╔══

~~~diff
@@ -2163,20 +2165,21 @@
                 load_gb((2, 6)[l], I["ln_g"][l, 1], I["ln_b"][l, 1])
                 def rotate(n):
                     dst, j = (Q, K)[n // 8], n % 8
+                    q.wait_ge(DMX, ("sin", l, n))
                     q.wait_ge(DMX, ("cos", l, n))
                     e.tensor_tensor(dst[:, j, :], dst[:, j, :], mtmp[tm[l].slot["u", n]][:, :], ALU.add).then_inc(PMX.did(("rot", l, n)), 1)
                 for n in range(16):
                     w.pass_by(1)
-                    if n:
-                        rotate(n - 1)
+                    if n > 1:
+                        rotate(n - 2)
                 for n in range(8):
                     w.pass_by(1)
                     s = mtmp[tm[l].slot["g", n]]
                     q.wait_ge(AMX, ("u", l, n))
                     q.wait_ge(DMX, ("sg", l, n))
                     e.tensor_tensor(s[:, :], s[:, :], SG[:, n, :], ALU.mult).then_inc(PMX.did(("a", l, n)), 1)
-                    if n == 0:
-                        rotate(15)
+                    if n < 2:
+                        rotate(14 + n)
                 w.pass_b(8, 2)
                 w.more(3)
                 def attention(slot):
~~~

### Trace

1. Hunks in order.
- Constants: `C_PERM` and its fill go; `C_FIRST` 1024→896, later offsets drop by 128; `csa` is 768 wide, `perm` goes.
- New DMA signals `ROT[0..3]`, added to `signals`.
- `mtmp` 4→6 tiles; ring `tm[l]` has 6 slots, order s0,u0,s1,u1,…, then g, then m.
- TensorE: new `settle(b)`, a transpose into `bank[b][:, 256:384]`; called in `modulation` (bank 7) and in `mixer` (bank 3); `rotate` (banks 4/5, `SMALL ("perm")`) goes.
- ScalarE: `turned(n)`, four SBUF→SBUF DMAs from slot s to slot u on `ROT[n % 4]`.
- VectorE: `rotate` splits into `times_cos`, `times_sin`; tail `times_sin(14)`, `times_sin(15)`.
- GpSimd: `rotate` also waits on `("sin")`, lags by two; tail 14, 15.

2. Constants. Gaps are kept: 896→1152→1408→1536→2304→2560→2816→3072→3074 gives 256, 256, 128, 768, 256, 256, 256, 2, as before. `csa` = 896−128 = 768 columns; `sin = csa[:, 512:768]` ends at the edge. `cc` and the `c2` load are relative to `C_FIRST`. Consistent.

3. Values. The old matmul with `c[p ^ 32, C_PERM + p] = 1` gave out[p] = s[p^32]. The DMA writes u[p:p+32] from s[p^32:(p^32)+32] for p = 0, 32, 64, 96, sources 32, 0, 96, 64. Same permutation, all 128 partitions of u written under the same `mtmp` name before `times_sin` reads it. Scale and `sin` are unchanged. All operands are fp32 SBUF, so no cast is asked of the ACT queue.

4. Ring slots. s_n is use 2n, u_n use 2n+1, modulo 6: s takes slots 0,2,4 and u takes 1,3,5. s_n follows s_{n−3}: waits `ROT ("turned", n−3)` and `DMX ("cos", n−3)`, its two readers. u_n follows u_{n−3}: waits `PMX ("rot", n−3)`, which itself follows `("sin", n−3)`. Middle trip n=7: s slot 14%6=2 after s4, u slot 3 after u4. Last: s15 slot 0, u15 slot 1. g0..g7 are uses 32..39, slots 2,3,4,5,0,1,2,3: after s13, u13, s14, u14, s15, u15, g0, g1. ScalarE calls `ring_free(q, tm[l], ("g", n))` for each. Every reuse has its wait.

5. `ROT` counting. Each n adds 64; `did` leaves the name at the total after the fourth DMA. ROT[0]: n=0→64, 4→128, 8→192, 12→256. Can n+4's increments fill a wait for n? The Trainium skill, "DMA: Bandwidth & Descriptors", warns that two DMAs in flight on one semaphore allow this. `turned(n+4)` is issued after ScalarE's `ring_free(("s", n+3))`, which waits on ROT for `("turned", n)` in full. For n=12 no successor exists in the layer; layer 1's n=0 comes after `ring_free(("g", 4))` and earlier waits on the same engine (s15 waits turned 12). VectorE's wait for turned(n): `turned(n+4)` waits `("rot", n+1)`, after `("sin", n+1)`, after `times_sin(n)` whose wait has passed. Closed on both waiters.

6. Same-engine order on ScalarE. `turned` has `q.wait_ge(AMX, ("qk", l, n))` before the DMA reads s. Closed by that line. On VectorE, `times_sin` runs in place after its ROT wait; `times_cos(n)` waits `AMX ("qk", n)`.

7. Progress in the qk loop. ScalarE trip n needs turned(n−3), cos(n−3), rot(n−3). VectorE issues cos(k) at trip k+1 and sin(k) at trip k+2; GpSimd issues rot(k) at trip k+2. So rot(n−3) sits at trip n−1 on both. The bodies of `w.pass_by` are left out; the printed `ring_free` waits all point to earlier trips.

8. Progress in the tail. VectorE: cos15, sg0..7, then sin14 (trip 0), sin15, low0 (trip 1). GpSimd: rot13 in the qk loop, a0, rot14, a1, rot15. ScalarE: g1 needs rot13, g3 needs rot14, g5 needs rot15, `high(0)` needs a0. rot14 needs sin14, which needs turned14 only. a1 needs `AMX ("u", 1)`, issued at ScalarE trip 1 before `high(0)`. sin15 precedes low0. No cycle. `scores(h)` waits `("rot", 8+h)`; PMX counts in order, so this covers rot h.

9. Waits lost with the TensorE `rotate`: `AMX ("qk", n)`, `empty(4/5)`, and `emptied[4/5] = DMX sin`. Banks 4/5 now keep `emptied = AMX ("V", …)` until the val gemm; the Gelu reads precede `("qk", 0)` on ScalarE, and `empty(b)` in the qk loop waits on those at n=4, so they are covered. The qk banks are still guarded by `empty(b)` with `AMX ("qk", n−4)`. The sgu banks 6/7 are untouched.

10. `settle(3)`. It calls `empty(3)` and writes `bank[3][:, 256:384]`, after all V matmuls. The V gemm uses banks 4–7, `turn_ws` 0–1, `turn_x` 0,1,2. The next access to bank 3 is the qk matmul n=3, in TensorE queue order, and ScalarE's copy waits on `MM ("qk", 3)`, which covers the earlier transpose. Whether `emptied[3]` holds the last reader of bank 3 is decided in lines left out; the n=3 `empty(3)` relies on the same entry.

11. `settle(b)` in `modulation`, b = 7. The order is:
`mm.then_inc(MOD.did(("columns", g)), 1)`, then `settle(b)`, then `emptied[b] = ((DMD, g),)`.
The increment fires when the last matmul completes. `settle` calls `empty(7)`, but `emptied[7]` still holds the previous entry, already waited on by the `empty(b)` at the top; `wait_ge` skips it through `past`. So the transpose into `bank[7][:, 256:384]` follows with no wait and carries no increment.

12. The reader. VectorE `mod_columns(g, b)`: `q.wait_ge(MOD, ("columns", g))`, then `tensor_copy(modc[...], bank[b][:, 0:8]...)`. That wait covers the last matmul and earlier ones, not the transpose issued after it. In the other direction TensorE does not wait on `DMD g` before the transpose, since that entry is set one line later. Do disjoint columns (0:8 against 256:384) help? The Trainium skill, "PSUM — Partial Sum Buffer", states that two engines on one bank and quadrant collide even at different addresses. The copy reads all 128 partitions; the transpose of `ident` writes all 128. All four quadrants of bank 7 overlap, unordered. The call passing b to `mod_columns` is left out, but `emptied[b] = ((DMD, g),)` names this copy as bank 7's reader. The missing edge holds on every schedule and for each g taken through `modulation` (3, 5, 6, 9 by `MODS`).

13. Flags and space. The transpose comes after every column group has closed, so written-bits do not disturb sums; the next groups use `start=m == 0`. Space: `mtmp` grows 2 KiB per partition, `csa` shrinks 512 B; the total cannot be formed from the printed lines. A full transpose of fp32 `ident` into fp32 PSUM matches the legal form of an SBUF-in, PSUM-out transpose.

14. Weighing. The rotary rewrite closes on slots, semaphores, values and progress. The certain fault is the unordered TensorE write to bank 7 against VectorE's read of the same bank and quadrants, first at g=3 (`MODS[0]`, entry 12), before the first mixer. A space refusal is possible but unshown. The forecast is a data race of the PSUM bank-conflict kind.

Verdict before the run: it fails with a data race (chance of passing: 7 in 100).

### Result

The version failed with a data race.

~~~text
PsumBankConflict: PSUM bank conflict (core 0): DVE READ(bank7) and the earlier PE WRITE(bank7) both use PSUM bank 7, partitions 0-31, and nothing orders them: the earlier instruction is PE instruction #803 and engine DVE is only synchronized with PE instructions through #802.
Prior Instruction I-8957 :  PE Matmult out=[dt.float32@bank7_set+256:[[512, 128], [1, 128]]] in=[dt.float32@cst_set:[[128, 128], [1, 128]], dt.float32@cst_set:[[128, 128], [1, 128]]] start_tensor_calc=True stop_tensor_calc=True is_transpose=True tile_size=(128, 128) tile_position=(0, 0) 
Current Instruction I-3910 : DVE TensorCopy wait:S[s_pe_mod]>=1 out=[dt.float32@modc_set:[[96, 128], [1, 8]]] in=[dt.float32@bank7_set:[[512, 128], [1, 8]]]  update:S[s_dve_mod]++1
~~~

╚══

* [Directions] No line before the one with "Current Instruction I-3910" belongs in the answer; copy that line and the rest of the records exactly.

* [Answer box]
Current Instruction I-3910 : DVE TensorCopy wait:S[s_pe_mod]>=1 out=[dt.float32@modc_set:[[96, 128], [1, 8]]] in=[dt.float32@bank7_set:[[512, 128], [1, 8]]]  update:S[s_dve_mod]++1
~~~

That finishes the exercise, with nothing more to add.